Find the word "check" in the data below and copy each line that holds it.

Records contained in a dataset:
+++

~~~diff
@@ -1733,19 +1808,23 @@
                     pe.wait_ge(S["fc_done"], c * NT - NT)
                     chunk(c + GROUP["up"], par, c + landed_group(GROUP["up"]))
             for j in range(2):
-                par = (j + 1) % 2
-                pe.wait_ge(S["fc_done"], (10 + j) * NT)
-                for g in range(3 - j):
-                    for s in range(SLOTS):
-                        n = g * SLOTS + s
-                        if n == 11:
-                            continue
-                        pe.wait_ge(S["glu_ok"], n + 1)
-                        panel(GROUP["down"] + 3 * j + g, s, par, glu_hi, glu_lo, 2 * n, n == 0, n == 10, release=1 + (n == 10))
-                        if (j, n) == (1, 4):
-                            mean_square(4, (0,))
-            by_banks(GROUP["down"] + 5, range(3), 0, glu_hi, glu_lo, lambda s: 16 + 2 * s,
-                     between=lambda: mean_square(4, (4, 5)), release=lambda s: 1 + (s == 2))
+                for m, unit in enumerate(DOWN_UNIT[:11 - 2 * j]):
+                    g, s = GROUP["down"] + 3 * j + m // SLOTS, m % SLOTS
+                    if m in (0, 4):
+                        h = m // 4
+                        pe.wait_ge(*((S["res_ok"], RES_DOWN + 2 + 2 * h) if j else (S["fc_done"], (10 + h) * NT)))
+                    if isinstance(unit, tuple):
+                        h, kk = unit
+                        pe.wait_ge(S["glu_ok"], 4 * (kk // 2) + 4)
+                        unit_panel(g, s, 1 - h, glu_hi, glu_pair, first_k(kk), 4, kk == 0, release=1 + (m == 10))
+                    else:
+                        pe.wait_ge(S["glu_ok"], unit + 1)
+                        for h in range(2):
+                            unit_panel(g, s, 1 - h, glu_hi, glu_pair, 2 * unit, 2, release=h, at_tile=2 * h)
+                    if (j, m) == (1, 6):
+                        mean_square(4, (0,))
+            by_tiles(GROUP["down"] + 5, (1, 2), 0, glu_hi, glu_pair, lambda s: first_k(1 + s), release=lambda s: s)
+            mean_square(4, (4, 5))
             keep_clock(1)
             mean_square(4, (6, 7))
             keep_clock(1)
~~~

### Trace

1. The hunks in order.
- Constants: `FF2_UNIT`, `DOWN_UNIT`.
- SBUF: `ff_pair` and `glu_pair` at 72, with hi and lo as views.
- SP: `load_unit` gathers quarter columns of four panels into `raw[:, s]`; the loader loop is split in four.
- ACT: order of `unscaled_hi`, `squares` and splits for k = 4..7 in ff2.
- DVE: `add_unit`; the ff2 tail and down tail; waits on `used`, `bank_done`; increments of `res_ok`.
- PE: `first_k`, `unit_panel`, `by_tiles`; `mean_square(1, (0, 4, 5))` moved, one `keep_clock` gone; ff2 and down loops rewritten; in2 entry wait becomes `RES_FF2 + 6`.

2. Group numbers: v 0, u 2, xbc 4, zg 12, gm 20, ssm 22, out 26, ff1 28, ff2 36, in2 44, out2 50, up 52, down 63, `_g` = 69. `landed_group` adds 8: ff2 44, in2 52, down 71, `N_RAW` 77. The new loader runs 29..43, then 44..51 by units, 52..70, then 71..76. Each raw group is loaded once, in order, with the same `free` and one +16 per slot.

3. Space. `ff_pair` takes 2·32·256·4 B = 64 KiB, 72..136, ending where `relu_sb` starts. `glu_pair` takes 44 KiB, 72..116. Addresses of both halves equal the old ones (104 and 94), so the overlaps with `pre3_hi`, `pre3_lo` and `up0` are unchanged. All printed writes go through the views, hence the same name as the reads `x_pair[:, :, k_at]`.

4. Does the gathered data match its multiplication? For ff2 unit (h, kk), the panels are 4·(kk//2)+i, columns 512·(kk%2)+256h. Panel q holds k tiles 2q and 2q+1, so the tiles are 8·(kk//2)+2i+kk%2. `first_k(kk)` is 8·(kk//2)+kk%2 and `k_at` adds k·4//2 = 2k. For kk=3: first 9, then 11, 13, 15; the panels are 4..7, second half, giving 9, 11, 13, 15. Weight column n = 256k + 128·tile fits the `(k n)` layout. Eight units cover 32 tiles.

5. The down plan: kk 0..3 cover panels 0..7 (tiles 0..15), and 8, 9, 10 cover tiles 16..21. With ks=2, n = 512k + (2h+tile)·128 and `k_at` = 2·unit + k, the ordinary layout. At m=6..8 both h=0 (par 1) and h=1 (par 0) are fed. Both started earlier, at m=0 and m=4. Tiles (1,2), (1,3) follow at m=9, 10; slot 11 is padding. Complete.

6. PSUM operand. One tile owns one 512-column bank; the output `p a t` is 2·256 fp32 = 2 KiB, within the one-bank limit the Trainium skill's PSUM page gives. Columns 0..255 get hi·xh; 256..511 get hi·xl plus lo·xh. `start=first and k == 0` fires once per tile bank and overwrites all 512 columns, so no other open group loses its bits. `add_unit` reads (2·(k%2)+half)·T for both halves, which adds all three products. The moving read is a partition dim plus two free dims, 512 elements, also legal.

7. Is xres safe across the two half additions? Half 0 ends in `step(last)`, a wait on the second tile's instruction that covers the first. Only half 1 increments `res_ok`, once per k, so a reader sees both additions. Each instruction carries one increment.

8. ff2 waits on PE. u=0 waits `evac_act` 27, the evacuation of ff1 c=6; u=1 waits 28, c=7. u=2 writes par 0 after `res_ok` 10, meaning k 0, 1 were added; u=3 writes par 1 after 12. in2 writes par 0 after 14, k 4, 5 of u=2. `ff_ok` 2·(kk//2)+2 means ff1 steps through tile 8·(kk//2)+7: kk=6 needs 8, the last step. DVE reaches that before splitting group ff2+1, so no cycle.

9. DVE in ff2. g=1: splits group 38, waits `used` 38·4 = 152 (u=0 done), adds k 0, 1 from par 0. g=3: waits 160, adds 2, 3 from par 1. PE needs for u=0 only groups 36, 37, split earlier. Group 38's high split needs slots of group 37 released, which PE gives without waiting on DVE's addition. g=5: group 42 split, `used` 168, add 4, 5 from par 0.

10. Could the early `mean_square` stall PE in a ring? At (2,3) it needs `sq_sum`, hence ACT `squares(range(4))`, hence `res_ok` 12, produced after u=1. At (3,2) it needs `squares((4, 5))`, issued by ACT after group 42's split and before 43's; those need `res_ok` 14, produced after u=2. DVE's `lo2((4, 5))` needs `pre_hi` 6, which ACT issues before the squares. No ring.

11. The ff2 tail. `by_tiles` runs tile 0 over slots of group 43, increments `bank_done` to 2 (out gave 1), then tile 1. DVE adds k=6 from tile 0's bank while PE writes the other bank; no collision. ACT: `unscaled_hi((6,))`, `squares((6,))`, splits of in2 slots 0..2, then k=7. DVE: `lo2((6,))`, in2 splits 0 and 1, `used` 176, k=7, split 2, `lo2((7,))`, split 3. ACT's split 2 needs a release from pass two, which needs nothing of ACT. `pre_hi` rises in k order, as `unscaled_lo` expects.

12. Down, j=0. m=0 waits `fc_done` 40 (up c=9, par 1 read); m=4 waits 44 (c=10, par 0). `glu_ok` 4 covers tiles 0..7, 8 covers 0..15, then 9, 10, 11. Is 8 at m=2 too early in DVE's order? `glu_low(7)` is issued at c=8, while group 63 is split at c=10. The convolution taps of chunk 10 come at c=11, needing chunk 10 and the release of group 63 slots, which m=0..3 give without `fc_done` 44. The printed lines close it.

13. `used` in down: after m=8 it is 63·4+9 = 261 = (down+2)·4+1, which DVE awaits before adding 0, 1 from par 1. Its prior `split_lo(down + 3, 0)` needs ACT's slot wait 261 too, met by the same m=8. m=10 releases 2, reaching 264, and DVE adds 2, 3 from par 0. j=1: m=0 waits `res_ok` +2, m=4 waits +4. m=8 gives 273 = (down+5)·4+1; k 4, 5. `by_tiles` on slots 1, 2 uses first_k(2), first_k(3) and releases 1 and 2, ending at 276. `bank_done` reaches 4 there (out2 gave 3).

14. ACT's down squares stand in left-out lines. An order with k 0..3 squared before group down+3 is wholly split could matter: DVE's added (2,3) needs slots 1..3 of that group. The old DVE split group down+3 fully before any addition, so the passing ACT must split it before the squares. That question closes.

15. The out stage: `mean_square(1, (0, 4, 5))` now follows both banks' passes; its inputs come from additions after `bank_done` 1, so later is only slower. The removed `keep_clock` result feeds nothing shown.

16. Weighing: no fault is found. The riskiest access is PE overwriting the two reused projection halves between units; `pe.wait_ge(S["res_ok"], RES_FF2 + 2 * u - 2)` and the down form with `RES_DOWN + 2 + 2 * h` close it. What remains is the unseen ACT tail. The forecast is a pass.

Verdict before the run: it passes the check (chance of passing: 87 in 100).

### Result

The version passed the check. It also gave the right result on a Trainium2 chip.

+++

Your solution:
Verdict before the run: it passes the check (chance of passing: 87 in 100).
The version passed the check. It also gave the right result on a Trainium2 chip.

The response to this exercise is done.